◆ **WHAT YOU HAVE TO DO**: Somewhere below is a line with "15. Forecast: no" and, later, a line with "80 in 100)."; repeat those two lines and all the lines between them, exactly as they are.
-=-=-
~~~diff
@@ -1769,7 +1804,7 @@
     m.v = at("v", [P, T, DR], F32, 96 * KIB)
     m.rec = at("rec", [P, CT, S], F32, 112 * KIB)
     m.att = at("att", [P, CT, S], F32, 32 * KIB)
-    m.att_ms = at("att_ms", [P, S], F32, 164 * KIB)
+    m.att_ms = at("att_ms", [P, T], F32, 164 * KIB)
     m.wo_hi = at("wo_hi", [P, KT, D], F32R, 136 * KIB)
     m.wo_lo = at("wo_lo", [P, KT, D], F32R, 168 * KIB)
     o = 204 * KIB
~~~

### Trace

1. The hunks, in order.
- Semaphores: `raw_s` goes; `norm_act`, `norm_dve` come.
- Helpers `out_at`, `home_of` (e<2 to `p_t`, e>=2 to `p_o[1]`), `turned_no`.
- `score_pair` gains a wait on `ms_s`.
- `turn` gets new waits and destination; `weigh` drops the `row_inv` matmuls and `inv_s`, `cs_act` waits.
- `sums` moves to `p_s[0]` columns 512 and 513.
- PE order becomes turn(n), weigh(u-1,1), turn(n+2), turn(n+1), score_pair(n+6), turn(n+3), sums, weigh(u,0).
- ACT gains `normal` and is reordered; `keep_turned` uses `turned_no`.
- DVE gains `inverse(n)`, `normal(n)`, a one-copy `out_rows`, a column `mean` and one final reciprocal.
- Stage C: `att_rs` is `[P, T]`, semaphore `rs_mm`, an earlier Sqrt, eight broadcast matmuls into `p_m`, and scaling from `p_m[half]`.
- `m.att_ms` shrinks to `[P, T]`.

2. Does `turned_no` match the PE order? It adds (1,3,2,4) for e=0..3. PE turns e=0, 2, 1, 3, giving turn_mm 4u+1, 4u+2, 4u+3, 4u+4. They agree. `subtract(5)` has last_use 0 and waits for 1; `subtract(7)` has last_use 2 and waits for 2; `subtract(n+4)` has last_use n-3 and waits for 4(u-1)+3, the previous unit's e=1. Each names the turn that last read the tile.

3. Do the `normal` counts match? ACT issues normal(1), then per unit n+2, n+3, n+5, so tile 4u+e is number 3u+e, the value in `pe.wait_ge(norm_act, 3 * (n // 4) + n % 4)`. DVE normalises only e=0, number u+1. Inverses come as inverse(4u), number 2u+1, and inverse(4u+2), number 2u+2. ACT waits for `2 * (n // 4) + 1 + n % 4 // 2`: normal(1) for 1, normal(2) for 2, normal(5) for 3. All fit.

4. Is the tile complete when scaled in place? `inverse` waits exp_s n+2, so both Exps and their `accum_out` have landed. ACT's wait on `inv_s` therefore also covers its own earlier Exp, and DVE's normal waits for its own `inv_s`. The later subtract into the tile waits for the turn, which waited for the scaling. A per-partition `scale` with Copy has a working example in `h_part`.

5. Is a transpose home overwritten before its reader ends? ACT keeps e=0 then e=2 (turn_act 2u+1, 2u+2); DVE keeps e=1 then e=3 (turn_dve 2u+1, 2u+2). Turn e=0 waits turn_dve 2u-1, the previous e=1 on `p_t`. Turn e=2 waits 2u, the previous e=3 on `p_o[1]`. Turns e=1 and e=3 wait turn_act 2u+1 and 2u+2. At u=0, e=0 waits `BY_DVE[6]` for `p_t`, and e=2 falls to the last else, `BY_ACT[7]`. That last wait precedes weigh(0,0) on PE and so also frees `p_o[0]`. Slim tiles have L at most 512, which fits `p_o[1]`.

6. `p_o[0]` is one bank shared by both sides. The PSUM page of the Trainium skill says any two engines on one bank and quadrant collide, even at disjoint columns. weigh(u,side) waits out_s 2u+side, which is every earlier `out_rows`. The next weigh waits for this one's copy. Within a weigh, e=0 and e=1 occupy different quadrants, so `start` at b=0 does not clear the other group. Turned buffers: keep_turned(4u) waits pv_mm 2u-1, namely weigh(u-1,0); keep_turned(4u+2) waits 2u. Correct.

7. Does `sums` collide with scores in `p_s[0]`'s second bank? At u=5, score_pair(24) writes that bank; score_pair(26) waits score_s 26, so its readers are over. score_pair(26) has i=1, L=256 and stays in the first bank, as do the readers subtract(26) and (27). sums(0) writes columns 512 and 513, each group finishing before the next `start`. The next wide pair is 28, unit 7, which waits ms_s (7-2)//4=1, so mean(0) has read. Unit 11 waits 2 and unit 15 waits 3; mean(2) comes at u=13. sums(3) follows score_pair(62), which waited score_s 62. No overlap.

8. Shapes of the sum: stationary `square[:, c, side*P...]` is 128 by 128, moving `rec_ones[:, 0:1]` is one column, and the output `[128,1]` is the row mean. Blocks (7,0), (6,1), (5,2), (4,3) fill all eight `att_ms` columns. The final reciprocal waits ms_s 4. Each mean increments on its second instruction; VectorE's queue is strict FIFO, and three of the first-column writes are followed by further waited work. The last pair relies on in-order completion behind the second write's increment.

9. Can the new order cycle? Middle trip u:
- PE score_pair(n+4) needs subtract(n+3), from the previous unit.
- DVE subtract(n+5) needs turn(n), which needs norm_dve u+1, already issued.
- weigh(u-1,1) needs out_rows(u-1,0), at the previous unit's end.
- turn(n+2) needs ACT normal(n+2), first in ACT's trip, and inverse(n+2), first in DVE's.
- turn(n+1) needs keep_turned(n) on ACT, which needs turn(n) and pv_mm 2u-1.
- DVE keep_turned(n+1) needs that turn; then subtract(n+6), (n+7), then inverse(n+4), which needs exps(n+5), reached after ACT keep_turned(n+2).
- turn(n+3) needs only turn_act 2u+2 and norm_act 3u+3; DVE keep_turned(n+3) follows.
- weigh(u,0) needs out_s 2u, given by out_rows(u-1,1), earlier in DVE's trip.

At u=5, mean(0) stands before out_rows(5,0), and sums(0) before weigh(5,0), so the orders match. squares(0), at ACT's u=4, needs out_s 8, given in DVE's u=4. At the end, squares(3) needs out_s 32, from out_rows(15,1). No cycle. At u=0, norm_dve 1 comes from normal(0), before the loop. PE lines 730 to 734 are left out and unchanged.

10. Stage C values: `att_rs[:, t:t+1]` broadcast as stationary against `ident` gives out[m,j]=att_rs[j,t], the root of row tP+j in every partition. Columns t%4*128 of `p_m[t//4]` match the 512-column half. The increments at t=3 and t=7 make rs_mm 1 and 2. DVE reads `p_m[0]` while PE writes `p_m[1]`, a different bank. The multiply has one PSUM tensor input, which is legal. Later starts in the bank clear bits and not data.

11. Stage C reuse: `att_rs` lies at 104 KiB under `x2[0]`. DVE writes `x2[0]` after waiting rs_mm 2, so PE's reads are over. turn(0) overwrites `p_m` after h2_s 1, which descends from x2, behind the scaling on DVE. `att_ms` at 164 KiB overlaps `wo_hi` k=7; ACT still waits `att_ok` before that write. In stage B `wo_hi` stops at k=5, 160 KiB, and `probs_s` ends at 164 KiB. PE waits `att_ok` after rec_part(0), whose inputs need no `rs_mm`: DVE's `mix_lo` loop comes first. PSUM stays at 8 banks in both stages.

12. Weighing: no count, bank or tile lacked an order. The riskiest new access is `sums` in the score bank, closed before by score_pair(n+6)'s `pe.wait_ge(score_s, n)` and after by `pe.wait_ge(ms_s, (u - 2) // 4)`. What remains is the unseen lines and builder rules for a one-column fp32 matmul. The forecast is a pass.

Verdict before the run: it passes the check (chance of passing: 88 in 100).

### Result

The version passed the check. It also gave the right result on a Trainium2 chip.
-=-=-
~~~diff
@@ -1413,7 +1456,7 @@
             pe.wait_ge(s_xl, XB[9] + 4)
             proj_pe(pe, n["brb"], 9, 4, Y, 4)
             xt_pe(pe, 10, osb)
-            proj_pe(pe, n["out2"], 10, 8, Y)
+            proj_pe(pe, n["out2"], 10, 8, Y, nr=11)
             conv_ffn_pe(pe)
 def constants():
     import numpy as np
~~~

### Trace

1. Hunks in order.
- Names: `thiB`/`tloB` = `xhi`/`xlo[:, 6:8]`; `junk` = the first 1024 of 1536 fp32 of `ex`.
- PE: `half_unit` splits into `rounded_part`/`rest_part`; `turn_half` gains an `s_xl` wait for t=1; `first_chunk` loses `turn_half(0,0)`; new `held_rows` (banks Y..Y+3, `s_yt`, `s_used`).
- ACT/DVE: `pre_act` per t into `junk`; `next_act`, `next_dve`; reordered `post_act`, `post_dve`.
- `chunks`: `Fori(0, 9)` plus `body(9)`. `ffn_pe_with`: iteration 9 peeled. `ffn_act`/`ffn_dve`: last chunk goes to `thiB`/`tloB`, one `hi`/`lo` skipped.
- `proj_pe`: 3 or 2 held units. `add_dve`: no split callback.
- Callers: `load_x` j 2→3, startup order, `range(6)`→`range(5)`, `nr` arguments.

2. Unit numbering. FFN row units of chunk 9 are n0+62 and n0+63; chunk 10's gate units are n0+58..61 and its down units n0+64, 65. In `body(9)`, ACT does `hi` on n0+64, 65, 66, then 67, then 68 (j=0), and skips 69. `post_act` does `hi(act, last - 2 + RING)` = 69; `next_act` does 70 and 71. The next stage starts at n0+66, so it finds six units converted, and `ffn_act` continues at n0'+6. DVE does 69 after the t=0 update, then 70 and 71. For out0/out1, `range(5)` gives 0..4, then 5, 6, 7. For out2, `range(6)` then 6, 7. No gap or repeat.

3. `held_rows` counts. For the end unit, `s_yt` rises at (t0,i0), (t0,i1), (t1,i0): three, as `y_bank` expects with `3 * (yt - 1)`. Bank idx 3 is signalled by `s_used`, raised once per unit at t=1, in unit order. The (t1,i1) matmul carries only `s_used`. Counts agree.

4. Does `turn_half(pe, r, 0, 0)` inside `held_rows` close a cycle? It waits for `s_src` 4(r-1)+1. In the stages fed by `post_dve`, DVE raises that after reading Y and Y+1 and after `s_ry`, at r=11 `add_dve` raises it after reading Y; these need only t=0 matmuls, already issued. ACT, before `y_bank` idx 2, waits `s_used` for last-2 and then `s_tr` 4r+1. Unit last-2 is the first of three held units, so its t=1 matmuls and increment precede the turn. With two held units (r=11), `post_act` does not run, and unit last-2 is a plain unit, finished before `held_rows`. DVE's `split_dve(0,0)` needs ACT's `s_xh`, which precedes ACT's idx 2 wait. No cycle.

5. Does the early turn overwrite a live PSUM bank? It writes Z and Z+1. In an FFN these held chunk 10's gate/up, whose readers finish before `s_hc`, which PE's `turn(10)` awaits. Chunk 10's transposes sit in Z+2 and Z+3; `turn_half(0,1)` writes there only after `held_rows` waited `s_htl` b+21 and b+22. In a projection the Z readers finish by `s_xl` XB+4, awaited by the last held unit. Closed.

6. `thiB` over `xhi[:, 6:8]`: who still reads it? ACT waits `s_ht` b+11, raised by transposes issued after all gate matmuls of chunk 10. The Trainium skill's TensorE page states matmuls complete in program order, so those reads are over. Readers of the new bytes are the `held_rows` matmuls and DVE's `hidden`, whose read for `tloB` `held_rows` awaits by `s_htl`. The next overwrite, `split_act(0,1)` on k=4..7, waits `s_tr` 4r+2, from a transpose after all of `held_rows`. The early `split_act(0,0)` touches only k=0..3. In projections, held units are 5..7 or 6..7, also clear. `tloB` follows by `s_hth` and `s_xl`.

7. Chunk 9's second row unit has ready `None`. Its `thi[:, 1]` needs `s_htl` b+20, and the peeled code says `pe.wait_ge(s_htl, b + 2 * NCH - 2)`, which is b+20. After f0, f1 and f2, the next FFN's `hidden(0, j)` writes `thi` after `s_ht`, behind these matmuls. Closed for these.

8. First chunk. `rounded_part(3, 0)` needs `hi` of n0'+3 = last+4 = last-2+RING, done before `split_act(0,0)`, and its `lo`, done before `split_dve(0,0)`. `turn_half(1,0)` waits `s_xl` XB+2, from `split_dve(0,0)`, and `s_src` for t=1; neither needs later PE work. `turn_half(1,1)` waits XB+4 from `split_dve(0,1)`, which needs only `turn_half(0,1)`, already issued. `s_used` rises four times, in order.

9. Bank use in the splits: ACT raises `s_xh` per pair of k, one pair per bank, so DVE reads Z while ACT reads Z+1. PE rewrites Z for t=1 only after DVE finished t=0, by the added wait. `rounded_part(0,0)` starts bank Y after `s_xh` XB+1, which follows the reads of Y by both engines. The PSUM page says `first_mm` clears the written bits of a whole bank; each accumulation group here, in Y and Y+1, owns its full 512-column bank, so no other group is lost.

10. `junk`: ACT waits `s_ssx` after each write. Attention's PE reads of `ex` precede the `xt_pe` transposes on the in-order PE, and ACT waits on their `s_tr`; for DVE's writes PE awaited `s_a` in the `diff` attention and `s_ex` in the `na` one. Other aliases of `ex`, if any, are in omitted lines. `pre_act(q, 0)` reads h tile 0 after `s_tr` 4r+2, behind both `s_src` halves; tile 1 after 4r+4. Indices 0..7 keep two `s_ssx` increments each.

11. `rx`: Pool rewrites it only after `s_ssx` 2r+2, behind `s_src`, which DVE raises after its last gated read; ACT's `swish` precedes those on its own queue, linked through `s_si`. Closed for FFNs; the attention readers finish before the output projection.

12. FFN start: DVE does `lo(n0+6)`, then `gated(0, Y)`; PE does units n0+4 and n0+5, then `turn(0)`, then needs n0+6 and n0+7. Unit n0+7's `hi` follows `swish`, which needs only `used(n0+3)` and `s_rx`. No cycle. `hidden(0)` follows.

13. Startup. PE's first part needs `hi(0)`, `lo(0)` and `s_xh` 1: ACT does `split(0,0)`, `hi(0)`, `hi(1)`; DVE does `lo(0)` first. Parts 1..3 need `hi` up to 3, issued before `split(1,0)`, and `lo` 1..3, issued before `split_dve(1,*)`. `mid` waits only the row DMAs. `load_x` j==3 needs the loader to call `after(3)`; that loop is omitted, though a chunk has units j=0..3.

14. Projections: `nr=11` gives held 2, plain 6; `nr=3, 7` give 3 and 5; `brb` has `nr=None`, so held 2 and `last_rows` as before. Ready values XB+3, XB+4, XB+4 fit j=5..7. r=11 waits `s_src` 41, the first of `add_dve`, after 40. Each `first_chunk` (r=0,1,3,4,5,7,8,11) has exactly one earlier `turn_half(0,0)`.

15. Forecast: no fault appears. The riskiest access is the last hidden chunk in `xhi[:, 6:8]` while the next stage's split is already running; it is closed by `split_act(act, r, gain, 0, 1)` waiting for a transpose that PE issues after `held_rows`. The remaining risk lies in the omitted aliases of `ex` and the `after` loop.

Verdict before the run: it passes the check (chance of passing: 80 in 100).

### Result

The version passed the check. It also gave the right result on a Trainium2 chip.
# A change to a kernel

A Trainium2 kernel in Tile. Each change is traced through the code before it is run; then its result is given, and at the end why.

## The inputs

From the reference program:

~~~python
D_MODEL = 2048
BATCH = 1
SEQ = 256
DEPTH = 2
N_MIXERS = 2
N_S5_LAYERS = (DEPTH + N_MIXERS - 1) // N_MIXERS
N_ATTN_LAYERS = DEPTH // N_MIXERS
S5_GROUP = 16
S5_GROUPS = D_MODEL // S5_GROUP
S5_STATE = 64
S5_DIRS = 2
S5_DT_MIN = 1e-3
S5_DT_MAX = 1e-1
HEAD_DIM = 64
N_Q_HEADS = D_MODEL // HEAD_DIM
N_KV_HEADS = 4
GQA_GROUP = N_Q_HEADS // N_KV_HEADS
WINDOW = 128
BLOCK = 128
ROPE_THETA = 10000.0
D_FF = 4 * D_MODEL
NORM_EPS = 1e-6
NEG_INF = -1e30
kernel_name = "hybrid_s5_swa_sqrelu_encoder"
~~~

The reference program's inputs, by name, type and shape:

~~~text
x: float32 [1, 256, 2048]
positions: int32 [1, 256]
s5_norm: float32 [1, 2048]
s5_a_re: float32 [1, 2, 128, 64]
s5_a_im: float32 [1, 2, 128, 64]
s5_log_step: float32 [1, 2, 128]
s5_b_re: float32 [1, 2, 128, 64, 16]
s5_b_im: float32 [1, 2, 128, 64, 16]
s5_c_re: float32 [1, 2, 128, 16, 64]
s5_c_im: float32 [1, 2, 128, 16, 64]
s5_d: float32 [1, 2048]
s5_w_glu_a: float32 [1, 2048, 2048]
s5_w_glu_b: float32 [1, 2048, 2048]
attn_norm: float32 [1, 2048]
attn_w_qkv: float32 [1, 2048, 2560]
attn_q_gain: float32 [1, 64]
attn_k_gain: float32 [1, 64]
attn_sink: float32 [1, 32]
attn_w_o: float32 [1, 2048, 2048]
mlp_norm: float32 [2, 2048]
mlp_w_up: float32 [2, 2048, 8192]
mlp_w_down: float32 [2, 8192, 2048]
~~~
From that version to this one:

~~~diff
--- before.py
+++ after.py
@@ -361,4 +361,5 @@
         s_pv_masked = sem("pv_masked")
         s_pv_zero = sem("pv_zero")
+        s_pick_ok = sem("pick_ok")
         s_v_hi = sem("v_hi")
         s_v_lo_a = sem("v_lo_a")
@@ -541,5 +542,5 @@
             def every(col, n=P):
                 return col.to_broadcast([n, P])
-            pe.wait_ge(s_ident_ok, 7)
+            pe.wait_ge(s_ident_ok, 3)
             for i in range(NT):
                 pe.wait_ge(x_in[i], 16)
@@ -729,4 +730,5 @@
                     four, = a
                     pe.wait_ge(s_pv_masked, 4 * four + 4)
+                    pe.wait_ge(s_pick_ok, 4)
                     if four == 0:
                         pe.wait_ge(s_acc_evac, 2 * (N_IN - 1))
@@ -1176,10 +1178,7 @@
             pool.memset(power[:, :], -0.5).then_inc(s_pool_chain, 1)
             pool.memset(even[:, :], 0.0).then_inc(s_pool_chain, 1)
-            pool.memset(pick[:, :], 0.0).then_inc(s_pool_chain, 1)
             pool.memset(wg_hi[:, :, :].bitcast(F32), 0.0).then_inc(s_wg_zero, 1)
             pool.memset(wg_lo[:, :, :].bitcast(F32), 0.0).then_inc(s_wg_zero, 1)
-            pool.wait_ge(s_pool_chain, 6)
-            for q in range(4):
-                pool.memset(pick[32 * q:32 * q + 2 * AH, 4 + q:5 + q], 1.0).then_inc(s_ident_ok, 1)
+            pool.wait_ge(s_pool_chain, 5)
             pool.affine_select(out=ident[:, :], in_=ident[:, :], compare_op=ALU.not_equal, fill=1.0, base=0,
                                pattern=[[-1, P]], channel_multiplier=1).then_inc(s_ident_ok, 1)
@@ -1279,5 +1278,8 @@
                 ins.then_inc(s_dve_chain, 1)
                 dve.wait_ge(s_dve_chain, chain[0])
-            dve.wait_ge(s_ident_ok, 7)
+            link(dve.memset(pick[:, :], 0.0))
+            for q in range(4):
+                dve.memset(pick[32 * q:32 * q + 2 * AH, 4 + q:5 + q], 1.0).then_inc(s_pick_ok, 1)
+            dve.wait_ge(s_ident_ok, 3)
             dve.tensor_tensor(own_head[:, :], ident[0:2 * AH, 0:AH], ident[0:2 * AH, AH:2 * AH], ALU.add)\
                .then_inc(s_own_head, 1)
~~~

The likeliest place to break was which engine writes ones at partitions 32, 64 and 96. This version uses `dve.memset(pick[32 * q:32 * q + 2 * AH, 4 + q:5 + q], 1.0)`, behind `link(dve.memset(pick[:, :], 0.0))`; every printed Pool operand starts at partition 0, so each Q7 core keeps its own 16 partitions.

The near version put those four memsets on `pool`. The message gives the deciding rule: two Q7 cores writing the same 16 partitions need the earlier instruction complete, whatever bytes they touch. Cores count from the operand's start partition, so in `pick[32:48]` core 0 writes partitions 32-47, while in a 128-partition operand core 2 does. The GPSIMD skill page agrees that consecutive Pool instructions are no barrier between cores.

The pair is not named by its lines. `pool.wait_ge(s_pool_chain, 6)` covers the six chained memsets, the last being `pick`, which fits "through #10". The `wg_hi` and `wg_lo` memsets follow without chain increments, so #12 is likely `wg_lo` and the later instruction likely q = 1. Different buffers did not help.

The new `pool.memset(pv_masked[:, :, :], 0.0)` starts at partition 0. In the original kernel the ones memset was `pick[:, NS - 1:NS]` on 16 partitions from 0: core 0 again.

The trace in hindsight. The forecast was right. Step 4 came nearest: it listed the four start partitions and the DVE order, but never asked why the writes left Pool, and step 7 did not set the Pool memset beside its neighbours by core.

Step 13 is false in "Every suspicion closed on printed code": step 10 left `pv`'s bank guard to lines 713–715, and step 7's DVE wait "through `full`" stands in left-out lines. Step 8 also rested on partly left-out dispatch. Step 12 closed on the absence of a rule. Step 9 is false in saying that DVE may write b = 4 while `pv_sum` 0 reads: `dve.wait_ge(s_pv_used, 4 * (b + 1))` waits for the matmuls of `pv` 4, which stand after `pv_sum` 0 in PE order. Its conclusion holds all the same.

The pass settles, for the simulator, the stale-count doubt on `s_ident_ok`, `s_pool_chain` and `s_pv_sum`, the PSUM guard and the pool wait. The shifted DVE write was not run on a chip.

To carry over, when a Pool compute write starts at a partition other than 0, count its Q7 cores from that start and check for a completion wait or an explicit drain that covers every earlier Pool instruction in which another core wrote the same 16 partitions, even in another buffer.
-=-=-
◆ **EXPECTED OUTPUT**:
15. Forecast: no fault appears. The riskiest access is the last hidden chunk in `xhi[:, 6:8]` while the next stage's split is already running; it is closed by `split_act(act, r, gain, 0, 1)` waiting for a transpose that PE issues after `held_rows`. The remaining risk lies in the omitted aliases of `ex` and the `after` loop.

Verdict before the run: it passes the check (chance of passing: 80 in 100).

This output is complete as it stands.